* TASK GOAL
All lines holding the string "tolist" should be copied from the data below.

Stored records
***

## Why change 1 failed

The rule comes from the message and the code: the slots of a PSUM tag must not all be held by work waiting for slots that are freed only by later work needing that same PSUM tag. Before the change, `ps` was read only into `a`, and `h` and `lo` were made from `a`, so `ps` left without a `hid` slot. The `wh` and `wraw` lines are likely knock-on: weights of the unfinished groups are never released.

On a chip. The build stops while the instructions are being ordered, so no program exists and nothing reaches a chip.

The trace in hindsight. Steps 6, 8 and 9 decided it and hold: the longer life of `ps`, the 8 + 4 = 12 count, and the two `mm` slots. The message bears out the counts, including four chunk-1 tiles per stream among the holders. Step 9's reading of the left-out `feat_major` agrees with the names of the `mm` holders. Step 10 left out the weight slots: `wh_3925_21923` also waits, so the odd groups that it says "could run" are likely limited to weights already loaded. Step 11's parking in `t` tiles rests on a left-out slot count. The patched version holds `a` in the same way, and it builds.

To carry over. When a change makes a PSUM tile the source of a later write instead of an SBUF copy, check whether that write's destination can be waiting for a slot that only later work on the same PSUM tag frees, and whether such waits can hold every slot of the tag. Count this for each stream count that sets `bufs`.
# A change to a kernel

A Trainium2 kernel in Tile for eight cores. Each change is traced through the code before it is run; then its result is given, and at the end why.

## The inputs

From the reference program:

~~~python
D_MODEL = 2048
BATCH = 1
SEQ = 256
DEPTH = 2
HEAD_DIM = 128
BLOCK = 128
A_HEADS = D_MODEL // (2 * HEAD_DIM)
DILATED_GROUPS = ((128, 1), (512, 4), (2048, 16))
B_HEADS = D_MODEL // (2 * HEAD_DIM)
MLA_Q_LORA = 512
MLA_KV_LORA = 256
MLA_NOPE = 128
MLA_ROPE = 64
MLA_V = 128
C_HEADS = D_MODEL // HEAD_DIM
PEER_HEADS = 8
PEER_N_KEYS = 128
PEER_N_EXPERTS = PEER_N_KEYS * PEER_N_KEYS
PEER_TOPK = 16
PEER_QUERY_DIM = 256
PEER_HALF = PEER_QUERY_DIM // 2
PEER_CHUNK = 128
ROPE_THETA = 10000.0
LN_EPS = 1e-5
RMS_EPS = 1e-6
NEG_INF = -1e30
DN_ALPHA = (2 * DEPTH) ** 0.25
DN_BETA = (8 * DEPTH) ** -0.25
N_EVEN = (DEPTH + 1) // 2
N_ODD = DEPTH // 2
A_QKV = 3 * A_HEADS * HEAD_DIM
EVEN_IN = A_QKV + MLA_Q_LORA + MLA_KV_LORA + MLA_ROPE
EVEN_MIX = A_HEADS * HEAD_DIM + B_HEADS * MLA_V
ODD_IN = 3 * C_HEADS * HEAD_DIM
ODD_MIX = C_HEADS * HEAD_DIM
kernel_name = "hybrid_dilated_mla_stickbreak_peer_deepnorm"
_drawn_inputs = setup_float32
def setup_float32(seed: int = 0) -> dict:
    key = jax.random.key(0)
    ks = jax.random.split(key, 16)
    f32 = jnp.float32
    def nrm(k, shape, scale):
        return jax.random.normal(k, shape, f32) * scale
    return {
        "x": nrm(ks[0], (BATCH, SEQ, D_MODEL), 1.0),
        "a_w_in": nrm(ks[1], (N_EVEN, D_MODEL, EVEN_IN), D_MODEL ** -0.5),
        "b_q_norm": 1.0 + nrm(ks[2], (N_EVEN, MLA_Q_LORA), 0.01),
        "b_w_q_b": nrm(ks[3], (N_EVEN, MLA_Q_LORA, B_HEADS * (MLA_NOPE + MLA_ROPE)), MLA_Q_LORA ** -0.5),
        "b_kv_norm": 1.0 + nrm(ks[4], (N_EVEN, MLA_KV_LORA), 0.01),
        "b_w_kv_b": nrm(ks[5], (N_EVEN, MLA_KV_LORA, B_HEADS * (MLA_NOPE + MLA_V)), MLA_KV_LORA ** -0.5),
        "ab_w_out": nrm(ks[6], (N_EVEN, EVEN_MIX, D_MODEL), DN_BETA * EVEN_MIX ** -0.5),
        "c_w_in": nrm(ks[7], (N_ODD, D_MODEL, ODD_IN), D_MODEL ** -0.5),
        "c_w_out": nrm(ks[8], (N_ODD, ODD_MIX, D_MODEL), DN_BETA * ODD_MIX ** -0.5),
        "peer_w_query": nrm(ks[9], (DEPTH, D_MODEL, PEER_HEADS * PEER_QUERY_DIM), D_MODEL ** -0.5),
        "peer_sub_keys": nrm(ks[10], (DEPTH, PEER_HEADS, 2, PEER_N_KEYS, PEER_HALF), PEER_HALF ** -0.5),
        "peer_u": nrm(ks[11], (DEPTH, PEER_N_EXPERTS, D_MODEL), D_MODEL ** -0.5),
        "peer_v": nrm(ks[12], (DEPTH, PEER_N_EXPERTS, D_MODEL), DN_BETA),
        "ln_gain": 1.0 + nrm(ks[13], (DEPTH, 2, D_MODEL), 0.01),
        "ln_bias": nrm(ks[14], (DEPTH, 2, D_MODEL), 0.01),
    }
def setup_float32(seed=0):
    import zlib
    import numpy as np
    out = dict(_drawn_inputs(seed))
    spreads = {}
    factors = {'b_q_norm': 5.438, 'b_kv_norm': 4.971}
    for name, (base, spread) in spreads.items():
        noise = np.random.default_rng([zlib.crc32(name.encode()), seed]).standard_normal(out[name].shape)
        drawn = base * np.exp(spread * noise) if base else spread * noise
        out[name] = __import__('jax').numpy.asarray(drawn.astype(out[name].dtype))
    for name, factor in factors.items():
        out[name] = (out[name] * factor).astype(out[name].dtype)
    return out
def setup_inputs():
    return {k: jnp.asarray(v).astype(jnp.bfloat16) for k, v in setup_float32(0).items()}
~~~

***

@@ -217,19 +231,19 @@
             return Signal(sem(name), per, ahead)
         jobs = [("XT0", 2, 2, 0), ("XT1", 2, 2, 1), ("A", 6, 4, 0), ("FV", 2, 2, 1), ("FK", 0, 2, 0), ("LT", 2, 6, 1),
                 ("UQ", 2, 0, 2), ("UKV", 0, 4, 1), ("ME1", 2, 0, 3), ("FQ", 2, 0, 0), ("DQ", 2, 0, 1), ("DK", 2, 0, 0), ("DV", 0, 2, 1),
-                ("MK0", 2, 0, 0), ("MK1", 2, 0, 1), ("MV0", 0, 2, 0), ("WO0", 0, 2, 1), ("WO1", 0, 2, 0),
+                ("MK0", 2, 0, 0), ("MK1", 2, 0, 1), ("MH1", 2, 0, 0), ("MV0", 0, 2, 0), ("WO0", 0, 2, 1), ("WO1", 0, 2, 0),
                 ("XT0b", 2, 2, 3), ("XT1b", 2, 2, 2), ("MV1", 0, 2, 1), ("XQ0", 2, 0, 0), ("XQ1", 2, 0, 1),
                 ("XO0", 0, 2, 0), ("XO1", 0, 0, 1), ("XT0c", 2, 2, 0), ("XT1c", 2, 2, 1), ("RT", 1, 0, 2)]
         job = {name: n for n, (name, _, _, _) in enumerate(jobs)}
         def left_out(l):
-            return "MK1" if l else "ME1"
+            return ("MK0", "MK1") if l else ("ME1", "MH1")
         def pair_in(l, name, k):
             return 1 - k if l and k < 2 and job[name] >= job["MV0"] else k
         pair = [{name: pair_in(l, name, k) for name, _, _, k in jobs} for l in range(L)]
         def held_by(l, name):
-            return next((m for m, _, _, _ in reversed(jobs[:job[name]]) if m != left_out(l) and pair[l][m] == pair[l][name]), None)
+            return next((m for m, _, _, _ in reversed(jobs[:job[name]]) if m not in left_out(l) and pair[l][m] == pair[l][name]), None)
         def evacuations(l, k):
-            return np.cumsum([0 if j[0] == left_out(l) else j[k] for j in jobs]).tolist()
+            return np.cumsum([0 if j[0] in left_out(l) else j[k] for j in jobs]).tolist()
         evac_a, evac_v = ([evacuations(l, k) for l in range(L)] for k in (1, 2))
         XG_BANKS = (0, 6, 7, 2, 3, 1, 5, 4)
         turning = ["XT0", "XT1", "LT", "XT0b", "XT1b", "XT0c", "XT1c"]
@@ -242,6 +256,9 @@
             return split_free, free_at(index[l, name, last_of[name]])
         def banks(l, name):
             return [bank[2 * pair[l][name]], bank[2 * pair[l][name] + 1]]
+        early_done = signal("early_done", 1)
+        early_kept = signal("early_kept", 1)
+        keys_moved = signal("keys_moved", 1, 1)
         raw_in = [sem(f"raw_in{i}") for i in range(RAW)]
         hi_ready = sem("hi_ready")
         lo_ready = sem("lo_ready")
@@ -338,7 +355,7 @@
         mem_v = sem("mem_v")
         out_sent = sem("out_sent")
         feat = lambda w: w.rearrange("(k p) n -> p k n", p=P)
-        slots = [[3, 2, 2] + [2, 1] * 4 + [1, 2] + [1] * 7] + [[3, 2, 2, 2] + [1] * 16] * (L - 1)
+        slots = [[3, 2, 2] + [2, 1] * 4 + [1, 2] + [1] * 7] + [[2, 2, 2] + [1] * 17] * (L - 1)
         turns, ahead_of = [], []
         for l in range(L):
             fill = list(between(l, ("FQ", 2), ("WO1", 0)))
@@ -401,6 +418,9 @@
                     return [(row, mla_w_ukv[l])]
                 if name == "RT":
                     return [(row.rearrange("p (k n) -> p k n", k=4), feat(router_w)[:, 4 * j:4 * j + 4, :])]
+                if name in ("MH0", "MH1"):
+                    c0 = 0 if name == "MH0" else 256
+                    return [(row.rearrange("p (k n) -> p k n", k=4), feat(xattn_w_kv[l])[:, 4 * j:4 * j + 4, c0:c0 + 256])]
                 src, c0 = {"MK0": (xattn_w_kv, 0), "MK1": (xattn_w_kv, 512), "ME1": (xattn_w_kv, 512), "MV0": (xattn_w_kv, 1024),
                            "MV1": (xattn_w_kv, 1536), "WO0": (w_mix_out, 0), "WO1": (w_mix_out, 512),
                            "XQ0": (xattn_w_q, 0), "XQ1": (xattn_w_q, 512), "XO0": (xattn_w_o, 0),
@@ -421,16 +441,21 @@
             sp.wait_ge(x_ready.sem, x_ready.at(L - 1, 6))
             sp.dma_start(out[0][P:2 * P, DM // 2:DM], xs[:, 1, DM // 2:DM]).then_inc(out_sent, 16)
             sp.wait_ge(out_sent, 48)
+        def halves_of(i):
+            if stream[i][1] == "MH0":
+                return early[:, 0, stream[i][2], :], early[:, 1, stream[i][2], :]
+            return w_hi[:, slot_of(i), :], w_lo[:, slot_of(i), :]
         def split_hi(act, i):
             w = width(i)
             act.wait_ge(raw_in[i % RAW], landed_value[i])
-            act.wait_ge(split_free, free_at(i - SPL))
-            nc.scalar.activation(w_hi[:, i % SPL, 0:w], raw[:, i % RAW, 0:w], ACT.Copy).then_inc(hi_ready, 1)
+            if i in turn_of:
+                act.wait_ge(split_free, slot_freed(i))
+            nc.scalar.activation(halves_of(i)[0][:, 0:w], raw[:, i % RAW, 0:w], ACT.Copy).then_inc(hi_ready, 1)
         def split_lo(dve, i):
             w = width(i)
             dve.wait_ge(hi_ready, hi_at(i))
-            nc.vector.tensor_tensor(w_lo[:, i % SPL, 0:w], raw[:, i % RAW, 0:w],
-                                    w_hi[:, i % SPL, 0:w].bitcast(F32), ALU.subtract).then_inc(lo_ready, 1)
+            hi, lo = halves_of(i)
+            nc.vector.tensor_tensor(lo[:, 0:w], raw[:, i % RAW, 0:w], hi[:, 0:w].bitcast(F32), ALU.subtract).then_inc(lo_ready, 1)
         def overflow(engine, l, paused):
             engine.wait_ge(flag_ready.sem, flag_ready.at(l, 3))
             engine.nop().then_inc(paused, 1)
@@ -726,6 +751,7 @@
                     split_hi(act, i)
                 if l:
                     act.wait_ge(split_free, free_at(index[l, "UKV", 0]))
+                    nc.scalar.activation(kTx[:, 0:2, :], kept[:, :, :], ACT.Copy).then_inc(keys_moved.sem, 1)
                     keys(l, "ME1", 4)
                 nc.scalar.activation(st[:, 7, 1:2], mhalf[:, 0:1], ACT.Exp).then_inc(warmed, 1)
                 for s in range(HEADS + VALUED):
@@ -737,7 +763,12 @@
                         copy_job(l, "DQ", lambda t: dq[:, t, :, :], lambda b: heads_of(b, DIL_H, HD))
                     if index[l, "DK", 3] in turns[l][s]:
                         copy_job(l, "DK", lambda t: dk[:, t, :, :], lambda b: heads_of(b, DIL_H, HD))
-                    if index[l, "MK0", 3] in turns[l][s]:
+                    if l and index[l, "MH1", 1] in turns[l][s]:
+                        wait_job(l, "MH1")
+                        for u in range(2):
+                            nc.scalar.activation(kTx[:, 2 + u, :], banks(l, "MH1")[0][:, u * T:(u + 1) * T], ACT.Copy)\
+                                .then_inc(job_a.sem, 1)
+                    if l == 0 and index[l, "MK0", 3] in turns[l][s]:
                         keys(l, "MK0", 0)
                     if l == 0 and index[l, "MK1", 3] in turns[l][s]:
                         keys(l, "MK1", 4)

***

* EXERCISE RESULT
-            return np.cumsum([0 if j[0] == left_out(l) else j[k] for j in jobs]).tolist()
+            return np.cumsum([0 if j[0] in left_out(l) else j[k] for j in jobs]).tolist()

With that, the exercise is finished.